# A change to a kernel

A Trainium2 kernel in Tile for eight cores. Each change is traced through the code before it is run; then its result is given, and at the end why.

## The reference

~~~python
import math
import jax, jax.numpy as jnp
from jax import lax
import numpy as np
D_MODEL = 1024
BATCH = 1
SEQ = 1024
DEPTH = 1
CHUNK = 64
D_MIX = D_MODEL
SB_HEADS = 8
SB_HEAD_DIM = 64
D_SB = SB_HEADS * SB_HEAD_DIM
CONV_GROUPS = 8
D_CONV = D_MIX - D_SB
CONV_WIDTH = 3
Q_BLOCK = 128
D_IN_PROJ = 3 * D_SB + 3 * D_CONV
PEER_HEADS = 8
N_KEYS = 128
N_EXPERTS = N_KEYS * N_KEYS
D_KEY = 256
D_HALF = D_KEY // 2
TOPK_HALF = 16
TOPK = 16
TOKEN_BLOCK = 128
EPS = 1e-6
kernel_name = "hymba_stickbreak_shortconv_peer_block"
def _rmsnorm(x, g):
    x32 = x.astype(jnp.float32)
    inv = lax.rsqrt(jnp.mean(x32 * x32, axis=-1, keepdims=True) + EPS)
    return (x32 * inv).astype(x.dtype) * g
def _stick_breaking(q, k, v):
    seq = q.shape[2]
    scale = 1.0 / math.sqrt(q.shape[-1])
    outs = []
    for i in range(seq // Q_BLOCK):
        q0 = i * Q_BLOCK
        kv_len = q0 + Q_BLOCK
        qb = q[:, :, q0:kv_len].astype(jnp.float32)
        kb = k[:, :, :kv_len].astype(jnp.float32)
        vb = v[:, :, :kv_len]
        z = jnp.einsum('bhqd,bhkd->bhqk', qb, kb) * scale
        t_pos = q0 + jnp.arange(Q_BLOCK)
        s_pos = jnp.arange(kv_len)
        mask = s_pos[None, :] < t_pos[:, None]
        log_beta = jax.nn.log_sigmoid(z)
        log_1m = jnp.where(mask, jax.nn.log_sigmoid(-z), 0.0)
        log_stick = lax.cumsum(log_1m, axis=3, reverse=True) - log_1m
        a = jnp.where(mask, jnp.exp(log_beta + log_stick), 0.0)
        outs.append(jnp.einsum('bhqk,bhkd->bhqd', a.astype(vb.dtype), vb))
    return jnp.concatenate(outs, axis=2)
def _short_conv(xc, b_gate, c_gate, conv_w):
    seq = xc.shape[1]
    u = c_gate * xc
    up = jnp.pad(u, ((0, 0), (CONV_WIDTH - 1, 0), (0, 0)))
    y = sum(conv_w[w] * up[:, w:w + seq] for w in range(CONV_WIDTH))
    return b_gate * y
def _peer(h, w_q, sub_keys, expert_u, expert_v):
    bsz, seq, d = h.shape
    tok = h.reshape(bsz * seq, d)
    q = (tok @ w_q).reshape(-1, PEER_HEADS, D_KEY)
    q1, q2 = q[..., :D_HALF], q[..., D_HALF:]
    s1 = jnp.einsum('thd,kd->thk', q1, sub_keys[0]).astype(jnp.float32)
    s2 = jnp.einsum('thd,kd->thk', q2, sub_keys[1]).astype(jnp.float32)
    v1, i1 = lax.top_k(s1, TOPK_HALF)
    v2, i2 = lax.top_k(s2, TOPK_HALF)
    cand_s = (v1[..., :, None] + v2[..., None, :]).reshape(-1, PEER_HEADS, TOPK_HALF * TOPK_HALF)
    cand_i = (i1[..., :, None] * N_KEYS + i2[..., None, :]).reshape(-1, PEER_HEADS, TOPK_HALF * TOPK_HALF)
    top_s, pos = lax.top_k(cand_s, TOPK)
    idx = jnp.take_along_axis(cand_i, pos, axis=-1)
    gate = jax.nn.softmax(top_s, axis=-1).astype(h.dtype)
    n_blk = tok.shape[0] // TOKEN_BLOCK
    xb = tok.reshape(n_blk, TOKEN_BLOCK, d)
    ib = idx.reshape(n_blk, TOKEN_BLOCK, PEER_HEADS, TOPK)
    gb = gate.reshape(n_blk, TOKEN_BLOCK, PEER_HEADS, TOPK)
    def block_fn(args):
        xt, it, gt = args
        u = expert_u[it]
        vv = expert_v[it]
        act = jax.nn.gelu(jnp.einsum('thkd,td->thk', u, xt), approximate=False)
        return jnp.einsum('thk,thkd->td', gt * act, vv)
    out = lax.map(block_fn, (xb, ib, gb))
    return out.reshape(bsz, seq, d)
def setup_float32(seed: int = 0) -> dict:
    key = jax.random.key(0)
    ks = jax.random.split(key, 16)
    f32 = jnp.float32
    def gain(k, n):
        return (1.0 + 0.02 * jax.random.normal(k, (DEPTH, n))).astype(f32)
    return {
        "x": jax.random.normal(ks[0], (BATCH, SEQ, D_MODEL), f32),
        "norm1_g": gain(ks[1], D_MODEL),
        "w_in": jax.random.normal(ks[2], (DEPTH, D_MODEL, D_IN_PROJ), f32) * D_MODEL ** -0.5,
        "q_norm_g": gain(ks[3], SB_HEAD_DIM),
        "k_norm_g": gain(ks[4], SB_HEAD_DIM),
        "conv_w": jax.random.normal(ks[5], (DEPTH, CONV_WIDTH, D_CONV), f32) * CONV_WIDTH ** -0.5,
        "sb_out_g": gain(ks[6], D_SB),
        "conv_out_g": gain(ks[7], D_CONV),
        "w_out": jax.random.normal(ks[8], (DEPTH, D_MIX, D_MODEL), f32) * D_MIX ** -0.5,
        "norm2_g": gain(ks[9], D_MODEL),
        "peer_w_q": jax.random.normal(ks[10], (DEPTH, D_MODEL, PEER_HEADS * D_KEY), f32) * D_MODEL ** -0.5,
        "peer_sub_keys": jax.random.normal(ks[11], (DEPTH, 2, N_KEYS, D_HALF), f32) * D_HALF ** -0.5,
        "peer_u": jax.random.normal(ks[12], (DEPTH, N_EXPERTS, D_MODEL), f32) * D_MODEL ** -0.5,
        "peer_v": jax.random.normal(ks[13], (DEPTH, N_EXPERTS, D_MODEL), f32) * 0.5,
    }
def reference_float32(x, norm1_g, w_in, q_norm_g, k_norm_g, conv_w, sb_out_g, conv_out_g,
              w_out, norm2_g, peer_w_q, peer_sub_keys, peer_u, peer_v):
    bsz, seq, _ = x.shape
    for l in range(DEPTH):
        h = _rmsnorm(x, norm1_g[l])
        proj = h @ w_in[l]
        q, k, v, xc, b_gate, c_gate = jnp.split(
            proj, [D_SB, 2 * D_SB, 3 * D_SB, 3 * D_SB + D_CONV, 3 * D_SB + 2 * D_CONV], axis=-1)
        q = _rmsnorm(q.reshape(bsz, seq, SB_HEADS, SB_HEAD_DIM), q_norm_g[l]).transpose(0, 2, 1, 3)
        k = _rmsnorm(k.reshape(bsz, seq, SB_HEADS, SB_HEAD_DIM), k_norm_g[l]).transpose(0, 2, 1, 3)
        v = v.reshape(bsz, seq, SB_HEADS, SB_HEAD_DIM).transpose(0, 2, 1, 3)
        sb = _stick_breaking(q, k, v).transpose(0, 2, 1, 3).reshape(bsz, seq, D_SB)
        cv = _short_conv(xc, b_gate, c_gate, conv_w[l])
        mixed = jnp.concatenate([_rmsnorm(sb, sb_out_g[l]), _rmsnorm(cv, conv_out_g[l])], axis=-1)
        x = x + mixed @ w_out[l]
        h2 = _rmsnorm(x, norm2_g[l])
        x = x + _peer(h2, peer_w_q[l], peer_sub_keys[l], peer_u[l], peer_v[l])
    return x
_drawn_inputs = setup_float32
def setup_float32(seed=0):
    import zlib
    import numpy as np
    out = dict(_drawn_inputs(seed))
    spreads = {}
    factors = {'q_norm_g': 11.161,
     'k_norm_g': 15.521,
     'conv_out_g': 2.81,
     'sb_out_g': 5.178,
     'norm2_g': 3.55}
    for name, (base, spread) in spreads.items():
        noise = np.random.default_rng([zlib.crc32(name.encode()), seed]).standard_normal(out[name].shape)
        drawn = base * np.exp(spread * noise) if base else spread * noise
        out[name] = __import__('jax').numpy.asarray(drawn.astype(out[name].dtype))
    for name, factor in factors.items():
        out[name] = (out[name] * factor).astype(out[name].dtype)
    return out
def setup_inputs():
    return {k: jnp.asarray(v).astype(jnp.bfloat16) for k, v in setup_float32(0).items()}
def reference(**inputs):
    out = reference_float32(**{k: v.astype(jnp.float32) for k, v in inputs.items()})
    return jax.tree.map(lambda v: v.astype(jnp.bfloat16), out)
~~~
===============
Show the lines of the entries that include the string "items", copying each in full.

• Answer box:
    for name, (base, spread) in spreads.items():
    for name, factor in factors.items():
    return {k: jnp.asarray(v).astype(jnp.bfloat16) for k, v in setup_float32(0).items()}
    out = reference_float32(**{k: v.astype(jnp.float32) for k, v in inputs.items()})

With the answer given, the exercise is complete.